-- YOUR GOAL --
Look below for the line containing "self.big, BF16, bufs=1)"; from there, print each line exactly up to and including the line containing "AF.Square, accum_out=ms[:, 1:2])", and stop.

━━━ DATASET RECORDS ━━━

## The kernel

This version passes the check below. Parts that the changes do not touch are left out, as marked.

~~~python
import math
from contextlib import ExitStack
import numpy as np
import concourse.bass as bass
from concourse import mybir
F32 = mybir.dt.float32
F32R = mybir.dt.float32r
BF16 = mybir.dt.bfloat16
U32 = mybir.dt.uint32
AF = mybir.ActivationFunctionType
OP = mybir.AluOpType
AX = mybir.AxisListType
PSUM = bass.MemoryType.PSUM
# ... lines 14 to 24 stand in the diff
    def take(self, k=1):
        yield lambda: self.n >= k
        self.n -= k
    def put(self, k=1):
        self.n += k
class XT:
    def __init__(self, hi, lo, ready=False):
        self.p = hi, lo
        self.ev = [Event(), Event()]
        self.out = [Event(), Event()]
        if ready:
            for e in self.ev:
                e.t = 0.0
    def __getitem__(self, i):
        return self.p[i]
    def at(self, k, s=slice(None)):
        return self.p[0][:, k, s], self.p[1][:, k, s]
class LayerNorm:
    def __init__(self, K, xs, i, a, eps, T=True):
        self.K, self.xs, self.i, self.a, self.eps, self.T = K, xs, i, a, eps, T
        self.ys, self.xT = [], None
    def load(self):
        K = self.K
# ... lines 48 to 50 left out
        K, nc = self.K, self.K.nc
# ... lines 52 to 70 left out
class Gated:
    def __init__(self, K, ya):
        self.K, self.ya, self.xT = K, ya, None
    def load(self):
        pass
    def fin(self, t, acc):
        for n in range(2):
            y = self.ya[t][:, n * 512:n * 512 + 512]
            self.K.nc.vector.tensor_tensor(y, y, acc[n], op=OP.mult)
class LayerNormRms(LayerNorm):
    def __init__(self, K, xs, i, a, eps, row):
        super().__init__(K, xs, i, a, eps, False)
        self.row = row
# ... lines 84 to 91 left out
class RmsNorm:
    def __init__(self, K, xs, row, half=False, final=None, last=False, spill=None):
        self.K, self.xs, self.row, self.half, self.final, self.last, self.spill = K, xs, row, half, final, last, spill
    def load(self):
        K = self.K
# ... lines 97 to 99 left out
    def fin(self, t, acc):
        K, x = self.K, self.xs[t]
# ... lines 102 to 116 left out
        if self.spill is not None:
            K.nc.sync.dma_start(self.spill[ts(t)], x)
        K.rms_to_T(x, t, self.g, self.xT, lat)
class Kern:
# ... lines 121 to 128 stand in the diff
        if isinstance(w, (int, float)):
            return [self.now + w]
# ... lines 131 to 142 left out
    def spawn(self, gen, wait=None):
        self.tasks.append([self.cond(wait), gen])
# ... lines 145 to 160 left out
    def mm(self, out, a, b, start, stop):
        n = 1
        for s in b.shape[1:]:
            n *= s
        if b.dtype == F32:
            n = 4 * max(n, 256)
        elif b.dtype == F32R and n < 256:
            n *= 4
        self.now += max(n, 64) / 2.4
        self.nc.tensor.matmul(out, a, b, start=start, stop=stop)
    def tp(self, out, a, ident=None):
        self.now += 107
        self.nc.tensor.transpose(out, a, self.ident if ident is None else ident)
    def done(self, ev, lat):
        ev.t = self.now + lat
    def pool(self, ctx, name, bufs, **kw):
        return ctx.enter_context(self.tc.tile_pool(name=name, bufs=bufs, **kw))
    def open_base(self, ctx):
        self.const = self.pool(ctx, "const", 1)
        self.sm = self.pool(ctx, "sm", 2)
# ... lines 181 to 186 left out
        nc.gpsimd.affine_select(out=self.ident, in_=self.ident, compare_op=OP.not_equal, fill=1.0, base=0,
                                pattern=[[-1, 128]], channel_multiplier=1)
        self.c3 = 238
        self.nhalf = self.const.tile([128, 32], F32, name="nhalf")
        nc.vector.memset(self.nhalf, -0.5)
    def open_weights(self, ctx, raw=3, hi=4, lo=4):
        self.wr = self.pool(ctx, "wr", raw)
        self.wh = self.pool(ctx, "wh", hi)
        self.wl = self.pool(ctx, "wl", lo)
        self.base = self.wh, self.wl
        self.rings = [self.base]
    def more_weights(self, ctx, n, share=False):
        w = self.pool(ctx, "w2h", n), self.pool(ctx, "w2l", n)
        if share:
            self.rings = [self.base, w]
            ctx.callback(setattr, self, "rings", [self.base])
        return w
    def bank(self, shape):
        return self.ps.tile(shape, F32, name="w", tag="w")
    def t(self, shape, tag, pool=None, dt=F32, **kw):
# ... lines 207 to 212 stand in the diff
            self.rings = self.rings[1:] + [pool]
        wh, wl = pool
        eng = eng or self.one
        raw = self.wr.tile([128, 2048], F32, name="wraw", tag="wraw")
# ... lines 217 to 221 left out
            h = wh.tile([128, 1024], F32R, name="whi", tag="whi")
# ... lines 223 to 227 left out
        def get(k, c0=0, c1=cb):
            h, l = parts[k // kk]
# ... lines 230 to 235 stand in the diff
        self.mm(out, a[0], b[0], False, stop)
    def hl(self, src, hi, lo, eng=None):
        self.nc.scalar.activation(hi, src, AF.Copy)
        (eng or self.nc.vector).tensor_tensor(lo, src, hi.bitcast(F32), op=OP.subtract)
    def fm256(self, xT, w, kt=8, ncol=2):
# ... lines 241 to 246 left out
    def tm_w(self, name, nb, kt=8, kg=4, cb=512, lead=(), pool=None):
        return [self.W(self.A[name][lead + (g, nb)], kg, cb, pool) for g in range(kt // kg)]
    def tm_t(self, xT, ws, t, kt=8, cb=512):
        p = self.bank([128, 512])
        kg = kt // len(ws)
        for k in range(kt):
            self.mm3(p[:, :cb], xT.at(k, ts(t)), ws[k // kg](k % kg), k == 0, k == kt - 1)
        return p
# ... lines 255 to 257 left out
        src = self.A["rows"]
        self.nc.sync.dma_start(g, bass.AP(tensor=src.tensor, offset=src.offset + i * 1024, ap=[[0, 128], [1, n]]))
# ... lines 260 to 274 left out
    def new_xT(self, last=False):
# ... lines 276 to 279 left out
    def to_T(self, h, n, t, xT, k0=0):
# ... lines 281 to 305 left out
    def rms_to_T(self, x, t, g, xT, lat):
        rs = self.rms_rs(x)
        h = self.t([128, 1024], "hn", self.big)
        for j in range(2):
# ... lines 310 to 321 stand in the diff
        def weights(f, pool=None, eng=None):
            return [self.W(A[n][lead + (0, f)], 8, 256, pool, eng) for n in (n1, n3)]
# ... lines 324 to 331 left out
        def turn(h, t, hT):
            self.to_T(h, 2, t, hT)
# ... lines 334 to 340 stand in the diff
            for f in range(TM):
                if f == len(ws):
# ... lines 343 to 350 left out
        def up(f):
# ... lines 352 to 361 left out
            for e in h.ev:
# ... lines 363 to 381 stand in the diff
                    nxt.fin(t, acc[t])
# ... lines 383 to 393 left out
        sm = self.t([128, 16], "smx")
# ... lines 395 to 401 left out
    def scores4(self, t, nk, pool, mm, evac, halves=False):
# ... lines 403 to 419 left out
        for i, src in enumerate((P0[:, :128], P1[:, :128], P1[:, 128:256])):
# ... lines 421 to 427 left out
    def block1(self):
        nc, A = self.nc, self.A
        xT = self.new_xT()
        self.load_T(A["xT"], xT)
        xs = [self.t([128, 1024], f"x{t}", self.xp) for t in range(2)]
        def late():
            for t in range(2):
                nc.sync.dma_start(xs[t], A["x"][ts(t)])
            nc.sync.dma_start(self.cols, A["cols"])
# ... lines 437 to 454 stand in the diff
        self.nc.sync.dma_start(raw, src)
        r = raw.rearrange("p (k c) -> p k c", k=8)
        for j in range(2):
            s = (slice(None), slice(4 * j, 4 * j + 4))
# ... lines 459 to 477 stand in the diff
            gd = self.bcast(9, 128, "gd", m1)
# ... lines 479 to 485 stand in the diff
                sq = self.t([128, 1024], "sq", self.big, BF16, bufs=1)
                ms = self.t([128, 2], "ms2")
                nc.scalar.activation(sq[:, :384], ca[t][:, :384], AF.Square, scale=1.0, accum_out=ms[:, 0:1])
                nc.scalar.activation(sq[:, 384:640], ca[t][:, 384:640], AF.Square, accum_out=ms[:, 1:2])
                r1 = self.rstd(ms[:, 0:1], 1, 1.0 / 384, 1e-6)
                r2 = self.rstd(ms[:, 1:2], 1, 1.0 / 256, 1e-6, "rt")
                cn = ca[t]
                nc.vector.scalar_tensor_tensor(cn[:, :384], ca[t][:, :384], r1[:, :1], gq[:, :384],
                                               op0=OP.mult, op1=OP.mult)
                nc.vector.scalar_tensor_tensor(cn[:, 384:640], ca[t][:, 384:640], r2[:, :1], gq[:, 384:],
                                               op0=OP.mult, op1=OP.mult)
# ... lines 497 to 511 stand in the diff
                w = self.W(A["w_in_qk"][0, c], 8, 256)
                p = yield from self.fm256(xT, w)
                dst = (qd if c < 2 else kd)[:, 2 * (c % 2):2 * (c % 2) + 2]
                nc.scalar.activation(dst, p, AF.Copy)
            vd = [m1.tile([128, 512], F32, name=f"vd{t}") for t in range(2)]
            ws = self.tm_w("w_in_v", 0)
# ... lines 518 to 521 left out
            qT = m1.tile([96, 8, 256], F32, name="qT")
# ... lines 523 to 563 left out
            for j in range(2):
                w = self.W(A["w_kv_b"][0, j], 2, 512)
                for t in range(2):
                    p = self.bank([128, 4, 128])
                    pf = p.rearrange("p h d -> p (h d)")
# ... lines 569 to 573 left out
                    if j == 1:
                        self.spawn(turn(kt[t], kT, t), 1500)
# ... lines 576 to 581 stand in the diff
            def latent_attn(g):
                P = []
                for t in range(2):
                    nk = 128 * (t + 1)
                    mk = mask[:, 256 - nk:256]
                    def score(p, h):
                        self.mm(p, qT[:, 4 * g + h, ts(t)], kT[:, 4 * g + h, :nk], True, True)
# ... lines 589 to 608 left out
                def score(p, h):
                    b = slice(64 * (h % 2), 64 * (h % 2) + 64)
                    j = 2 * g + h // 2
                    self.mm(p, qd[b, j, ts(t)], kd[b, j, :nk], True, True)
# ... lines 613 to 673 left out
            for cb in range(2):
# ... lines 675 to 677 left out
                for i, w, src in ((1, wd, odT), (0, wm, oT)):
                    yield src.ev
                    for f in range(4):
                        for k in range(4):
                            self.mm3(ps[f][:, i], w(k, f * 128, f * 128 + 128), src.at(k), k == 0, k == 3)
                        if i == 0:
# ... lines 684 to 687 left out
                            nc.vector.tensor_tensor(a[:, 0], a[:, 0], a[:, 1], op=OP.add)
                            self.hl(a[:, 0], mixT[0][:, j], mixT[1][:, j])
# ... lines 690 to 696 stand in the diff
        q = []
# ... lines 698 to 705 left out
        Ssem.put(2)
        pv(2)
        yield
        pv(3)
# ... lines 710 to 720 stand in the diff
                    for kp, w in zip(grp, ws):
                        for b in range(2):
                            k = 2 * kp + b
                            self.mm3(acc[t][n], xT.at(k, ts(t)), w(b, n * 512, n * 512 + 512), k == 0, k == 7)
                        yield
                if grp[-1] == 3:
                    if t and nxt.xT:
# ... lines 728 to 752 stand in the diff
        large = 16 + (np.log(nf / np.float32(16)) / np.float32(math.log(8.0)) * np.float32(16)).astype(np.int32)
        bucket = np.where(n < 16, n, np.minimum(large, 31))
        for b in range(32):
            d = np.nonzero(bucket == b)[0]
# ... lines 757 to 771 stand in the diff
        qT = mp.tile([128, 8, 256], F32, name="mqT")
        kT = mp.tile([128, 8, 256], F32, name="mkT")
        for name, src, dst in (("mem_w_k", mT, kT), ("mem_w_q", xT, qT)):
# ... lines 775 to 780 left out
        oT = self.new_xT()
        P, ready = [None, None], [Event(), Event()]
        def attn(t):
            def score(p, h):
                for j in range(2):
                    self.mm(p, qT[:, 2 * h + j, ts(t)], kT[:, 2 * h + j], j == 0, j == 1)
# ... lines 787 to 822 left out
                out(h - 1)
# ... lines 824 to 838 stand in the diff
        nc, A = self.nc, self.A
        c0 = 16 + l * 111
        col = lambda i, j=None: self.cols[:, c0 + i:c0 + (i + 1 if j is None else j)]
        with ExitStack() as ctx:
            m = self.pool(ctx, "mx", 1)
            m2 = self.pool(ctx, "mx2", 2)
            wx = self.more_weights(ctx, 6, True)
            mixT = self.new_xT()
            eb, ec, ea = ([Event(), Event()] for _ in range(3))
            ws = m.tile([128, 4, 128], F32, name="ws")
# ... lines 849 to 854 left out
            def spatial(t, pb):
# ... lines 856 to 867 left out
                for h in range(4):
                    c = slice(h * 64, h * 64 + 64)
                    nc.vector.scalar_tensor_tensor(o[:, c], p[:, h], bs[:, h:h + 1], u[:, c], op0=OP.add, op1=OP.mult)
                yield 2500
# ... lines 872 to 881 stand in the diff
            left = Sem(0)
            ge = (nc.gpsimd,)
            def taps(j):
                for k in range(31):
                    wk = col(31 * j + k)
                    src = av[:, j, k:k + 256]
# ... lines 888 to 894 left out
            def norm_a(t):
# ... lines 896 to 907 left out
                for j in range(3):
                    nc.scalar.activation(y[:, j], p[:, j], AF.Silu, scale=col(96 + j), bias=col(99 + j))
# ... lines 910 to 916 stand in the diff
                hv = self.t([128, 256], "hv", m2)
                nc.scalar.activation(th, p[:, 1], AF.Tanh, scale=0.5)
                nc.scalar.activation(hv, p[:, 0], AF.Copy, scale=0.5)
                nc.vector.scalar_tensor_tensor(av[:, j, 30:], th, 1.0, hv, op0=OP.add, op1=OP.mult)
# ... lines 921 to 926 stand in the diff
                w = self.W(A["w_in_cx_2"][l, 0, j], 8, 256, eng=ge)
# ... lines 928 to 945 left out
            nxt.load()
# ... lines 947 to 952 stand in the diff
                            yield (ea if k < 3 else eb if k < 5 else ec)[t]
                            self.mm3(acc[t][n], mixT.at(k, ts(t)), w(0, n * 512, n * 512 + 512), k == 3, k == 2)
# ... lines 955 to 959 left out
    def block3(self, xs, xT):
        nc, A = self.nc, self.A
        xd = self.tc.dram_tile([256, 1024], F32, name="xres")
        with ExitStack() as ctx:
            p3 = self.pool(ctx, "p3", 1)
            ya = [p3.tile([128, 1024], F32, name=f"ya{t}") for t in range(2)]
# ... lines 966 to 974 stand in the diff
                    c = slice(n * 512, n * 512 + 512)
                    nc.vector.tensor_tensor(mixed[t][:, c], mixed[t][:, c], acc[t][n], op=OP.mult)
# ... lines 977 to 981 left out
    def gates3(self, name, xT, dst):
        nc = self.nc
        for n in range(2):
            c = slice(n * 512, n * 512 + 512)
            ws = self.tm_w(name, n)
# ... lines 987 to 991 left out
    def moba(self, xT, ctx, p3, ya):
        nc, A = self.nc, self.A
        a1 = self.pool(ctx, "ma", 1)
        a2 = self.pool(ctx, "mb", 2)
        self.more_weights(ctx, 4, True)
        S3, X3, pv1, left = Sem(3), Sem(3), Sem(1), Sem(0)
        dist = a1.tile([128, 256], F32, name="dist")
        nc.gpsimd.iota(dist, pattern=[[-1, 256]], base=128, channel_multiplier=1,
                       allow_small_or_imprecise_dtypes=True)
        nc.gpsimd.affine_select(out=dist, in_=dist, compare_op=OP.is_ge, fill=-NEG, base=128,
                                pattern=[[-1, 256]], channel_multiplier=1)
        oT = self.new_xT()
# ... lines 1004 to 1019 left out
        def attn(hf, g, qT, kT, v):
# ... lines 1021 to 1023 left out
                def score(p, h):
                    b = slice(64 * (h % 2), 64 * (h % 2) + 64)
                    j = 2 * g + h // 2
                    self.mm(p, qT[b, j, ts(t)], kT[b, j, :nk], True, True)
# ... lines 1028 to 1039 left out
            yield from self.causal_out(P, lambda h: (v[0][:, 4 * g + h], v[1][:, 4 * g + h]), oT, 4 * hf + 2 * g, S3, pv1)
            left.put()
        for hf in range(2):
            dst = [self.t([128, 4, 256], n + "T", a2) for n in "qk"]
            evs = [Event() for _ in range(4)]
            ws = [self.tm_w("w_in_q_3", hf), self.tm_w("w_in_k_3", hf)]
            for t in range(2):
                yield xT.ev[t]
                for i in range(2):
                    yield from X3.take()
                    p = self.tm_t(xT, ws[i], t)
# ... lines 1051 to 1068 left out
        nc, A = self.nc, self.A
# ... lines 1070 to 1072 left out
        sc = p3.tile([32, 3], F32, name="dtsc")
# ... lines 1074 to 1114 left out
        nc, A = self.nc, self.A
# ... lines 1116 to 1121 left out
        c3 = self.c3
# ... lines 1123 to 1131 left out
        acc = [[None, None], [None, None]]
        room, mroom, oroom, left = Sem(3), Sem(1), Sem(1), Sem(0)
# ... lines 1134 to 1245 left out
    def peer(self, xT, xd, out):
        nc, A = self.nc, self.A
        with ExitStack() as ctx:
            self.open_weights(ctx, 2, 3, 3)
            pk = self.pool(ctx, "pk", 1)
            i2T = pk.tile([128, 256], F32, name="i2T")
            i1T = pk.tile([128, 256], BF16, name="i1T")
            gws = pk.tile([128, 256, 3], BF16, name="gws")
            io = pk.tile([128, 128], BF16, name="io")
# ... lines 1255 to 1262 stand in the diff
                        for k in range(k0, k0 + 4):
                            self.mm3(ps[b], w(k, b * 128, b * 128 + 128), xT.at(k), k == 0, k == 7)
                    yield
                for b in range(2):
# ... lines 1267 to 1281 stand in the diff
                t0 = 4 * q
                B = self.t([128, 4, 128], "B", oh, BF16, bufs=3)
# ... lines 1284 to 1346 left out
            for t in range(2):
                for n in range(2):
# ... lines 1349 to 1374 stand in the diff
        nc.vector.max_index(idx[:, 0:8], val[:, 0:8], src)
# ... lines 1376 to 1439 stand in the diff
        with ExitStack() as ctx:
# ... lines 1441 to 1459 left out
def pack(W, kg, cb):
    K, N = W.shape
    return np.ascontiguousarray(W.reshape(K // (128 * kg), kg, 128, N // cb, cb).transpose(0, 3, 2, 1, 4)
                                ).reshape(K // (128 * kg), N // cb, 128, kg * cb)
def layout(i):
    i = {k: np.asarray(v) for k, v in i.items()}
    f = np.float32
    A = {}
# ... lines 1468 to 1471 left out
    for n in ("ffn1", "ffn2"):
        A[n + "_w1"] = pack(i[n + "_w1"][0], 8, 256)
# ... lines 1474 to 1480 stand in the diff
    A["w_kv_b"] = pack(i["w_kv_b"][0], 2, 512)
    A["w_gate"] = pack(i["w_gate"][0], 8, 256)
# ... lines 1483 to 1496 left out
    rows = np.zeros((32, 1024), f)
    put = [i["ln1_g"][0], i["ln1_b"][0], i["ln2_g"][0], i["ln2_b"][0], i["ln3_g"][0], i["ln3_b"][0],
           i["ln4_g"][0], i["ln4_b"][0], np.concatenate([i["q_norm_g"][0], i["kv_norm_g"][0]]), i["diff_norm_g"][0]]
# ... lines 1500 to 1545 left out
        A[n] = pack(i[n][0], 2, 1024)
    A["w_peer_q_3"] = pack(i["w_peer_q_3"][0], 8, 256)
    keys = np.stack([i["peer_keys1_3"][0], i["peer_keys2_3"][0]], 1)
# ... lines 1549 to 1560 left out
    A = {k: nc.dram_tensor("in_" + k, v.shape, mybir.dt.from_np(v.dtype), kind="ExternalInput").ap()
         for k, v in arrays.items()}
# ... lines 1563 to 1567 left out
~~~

━━━

-- WRITTEN RESPONSE --
                sq = self.t([128, 1024], "sq", self.big, BF16, bufs=1)
                ms = self.t([128, 2], "ms2")
                nc.scalar.activation(sq[:, :384], ca[t][:, :384], AF.Square, scale=1.0, accum_out=ms[:, 0:1])
                nc.scalar.activation(sq[:, 384:640], ca[t][:, 384:640], AF.Square, accum_out=ms[:, 1:2])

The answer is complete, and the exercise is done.